___ Data ___

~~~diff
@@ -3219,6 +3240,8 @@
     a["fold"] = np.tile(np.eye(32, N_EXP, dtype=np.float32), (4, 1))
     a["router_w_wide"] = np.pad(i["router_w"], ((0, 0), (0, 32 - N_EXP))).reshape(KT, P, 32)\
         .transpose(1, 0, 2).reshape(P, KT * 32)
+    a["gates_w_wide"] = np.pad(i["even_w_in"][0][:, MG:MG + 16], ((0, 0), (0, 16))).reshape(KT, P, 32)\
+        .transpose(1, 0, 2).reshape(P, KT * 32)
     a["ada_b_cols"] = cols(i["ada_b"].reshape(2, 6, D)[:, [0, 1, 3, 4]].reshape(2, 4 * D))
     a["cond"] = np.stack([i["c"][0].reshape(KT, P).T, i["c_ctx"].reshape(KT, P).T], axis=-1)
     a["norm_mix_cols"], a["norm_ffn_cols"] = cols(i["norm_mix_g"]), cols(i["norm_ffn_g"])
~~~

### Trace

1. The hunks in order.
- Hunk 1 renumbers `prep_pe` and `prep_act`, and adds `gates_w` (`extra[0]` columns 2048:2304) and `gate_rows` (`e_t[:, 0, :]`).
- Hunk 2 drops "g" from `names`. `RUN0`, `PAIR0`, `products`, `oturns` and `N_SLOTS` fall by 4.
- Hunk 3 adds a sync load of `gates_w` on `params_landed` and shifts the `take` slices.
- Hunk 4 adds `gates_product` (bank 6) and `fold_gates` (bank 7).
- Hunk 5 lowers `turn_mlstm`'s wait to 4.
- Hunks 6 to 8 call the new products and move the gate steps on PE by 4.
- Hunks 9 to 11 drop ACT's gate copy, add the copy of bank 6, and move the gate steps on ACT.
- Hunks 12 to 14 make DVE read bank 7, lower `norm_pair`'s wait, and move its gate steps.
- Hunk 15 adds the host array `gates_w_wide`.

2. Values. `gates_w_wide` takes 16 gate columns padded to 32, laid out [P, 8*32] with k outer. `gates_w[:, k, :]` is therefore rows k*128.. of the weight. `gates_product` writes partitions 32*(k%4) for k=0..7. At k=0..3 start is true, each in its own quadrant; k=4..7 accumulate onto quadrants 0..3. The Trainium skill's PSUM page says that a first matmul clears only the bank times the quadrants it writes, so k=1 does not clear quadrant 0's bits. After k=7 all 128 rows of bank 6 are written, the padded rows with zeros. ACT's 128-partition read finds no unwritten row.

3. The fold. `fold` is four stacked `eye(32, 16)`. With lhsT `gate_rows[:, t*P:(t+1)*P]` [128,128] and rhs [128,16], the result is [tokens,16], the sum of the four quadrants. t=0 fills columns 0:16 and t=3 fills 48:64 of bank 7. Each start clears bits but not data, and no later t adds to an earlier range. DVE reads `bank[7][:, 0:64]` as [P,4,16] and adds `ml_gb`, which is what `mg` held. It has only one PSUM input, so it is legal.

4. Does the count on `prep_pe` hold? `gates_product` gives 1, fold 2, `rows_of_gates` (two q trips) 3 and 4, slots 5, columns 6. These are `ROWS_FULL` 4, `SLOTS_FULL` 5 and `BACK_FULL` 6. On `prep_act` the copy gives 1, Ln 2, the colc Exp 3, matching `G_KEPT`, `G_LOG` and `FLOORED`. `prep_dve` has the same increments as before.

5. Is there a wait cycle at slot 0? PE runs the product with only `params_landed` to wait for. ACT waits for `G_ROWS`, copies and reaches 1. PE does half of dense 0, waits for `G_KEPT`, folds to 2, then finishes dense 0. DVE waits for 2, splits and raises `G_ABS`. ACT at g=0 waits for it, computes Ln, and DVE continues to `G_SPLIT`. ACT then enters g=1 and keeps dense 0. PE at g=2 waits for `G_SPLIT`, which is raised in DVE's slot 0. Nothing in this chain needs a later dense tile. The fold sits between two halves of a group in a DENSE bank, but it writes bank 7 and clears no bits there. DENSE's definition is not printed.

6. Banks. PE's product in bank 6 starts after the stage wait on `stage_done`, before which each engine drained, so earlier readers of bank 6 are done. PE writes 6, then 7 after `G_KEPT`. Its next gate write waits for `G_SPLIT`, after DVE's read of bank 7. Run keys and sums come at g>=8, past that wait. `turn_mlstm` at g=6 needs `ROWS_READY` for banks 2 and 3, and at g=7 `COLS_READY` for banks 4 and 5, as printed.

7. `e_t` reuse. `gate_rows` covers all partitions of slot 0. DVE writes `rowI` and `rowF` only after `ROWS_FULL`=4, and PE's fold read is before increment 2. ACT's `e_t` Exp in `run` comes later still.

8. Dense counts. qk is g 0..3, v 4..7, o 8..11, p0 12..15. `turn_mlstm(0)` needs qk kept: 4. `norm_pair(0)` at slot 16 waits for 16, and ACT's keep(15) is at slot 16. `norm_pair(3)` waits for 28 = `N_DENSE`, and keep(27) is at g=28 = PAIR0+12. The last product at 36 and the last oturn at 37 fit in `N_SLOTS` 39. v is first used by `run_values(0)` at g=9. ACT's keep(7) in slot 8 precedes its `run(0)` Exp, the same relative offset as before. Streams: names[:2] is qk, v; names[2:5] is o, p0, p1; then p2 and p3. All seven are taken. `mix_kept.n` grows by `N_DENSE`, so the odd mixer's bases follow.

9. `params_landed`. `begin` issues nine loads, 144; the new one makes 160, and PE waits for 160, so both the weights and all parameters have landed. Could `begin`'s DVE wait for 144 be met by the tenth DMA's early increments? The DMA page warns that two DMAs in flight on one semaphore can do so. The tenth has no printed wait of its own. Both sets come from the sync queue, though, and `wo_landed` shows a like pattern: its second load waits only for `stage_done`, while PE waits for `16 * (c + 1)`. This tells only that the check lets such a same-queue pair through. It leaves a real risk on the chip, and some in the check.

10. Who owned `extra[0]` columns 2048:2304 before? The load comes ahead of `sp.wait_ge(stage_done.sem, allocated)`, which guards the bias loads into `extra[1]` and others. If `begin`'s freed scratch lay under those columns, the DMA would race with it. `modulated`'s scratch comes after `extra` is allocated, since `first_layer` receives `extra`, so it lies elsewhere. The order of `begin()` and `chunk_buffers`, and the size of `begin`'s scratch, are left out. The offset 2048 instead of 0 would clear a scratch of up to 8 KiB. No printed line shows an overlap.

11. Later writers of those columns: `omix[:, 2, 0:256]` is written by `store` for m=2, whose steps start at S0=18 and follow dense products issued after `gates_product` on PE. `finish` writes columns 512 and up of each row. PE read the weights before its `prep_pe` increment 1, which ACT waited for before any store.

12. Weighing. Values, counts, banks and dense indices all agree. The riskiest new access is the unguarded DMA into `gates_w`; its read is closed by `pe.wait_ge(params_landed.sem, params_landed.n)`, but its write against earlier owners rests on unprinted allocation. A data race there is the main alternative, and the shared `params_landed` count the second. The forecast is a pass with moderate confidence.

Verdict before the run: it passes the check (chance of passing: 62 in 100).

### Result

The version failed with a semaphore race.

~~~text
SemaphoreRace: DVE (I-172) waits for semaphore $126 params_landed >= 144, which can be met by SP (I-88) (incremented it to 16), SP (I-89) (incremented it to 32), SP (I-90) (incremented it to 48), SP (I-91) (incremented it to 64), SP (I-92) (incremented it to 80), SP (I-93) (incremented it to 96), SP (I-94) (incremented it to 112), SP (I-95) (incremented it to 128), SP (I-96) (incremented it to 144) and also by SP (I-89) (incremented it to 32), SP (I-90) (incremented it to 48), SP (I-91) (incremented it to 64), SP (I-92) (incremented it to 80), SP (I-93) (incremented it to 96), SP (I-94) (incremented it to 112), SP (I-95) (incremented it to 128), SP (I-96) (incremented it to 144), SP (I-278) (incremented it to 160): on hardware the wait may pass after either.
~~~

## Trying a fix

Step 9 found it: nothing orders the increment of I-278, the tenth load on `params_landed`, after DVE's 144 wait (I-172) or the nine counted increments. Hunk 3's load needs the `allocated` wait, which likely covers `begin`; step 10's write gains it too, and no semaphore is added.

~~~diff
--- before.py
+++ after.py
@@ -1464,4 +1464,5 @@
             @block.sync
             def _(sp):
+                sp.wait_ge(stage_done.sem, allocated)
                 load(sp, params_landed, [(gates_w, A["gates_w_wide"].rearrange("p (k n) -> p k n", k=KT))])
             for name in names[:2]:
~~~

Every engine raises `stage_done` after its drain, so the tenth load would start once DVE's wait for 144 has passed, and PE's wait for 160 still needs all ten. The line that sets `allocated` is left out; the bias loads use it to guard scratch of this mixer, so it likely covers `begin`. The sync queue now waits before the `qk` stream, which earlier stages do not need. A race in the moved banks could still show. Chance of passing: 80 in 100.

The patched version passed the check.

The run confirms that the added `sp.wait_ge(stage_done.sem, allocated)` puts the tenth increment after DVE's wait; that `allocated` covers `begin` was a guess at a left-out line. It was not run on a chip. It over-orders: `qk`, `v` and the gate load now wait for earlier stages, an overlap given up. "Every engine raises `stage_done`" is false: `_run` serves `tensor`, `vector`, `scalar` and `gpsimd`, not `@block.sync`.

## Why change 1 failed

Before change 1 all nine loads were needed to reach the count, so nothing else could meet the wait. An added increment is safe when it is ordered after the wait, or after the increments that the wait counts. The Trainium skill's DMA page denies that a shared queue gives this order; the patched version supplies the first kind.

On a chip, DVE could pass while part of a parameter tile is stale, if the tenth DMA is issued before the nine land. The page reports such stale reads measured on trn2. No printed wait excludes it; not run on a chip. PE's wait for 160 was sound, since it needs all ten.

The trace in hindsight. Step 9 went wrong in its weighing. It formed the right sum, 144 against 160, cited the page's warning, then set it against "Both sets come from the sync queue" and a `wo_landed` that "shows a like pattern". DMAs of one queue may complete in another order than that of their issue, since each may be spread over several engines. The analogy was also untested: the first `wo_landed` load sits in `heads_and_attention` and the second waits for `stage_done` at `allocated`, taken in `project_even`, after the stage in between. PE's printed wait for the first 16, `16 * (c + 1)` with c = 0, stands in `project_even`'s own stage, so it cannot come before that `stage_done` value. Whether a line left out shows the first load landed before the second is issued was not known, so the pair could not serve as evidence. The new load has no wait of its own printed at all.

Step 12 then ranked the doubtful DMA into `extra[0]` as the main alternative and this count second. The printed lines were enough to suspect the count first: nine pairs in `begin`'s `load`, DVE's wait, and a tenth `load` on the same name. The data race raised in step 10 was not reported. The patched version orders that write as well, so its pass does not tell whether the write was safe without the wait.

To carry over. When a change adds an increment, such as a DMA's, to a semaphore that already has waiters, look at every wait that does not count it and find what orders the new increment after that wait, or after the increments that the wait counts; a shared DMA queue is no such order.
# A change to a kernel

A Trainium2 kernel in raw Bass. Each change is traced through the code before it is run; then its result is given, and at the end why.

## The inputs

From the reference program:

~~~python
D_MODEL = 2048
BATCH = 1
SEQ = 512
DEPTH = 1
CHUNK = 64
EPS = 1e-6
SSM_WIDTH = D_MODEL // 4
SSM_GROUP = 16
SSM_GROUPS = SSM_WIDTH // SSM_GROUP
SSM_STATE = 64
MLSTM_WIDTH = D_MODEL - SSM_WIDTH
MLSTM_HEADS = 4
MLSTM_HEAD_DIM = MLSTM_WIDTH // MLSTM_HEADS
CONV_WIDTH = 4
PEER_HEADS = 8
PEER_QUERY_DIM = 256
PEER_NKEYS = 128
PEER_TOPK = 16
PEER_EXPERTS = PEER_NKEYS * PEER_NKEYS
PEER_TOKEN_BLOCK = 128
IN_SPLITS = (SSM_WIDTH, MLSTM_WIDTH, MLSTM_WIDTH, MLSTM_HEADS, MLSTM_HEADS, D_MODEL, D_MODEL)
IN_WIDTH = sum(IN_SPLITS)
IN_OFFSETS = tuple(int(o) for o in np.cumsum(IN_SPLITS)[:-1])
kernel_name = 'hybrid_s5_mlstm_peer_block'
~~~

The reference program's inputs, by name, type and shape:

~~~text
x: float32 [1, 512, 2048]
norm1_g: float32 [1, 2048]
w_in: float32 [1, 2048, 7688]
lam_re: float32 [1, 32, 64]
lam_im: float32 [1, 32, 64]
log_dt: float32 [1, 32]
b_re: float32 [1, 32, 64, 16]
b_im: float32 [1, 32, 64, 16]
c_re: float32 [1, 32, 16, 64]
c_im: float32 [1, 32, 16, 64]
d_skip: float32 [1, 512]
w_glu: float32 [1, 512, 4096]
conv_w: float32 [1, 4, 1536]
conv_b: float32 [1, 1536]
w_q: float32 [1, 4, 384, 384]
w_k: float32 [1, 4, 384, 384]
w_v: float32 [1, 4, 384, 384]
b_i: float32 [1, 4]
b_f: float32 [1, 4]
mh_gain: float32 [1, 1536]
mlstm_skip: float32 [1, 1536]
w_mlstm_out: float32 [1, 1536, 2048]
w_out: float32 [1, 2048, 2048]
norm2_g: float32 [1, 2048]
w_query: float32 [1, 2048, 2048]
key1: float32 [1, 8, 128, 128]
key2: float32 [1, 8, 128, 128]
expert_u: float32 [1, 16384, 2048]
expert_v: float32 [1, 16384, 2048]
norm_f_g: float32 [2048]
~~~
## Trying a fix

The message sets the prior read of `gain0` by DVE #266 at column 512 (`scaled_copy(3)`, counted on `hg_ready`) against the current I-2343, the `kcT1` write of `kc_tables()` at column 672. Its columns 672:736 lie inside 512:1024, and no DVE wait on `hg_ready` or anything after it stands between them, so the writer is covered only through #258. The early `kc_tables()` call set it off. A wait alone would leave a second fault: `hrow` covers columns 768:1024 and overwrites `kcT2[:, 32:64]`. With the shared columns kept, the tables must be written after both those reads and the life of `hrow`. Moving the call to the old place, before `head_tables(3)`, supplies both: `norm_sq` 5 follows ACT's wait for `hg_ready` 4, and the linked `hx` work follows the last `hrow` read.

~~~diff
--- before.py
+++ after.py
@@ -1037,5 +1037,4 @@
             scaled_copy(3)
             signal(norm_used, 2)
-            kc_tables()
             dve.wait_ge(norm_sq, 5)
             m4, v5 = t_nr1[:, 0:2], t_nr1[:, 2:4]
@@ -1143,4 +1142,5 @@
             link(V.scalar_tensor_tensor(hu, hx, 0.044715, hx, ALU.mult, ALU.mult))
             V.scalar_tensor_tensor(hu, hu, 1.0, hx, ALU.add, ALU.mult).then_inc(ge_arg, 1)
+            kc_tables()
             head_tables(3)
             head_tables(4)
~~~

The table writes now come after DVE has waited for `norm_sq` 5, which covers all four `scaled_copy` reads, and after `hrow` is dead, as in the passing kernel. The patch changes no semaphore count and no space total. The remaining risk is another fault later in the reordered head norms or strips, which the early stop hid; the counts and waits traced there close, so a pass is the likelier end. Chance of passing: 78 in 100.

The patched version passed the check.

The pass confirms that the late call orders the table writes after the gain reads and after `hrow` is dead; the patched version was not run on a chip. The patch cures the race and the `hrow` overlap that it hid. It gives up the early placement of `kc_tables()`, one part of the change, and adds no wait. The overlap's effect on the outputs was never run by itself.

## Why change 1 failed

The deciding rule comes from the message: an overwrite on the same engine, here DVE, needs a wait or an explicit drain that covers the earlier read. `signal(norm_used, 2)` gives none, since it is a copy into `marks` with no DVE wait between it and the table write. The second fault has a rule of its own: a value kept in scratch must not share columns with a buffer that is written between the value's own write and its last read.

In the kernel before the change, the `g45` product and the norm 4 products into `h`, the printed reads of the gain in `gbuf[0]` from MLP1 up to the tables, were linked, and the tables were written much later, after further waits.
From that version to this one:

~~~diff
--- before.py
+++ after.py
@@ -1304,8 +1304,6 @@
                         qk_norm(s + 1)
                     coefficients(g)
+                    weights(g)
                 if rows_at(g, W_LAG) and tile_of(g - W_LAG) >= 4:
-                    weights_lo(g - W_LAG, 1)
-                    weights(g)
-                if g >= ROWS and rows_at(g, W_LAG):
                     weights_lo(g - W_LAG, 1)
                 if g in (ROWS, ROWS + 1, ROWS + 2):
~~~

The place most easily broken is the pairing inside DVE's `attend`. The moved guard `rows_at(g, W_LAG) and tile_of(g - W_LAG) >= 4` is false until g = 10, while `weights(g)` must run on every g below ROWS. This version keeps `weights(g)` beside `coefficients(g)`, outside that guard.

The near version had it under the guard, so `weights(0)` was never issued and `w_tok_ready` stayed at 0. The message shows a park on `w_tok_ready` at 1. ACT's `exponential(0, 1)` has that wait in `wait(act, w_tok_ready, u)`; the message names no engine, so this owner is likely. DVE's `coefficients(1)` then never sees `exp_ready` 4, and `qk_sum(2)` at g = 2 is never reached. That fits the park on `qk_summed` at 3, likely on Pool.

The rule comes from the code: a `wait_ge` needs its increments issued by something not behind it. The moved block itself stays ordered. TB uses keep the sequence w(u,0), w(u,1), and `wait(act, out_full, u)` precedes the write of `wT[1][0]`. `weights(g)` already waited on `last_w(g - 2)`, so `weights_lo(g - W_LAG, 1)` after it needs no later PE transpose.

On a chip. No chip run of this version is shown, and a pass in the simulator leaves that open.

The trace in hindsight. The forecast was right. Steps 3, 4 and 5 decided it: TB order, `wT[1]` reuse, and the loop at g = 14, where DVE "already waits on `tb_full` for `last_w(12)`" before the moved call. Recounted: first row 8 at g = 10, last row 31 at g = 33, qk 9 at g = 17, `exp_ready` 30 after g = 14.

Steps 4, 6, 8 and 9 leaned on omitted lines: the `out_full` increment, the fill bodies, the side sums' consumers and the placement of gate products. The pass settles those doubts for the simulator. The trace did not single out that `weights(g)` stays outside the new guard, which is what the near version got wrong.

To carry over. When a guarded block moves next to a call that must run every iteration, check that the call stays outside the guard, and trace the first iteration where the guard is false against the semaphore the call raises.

___

● **Exercise aim**:
Precisely the lines between those holding "- Hunks 12 to" and "4. Does the", inclusive, are to be reproduced from the listing above, with nothing added.

● **Expected output**:
- Hunks 12 to 14 make DVE read bank 7, lower `norm_pair`'s wait, and move its gate steps.
- Hunk 15 adds the host array `gates_w_wide`.

2. Values. `gates_w_wide` takes 16 gate columns padded to 32, laid out [P, 8*32] with k outer. `gates_w[:, k, :]` is therefore rows k*128.. of the weight. `gates_product` writes partitions 32*(k%4) for k=0..7. At k=0..3 start is true, each in its own quadrant; k=4..7 accumulate onto quadrants 0..3. The Trainium skill's PSUM page says that a first matmul clears only the bank times the quadrants it writes, so k=1 does not clear quadrant 0's bits. After k=7 all 128 rows of bank 6 are written, the padded rows with zeros. ACT's 128-partition read finds no unwritten row.

3. The fold. `fold` is four stacked `eye(32, 16)`. With lhsT `gate_rows[:, t*P:(t+1)*P]` [128,128] and rhs [128,16], the result is [tokens,16], the sum of the four quadrants. t=0 fills columns 0:16 and t=3 fills 48:64 of bank 7. Each start clears bits but not data, and no later t adds to an earlier range. DVE reads `bank[7][:, 0:64]` as [P,4,16] and adds `ml_gb`, which is what `mg` held. It has only one PSUM input, so it is legal.

4. Does the count on `prep_pe` hold? `gates_product` gives 1, fold 2, `rows_of_gates` (two q trips) 3 and 4, slots 5, columns 6. These are `ROWS_FULL` 4, `SLOTS_FULL` 5 and `BACK_FULL` 6. On `prep_act` the copy gives 1, Ln 2, the colc Exp 3, matching `G_KEPT`, `G_LOG` and `FLOORED`. `prep_dve` has the same increments as before.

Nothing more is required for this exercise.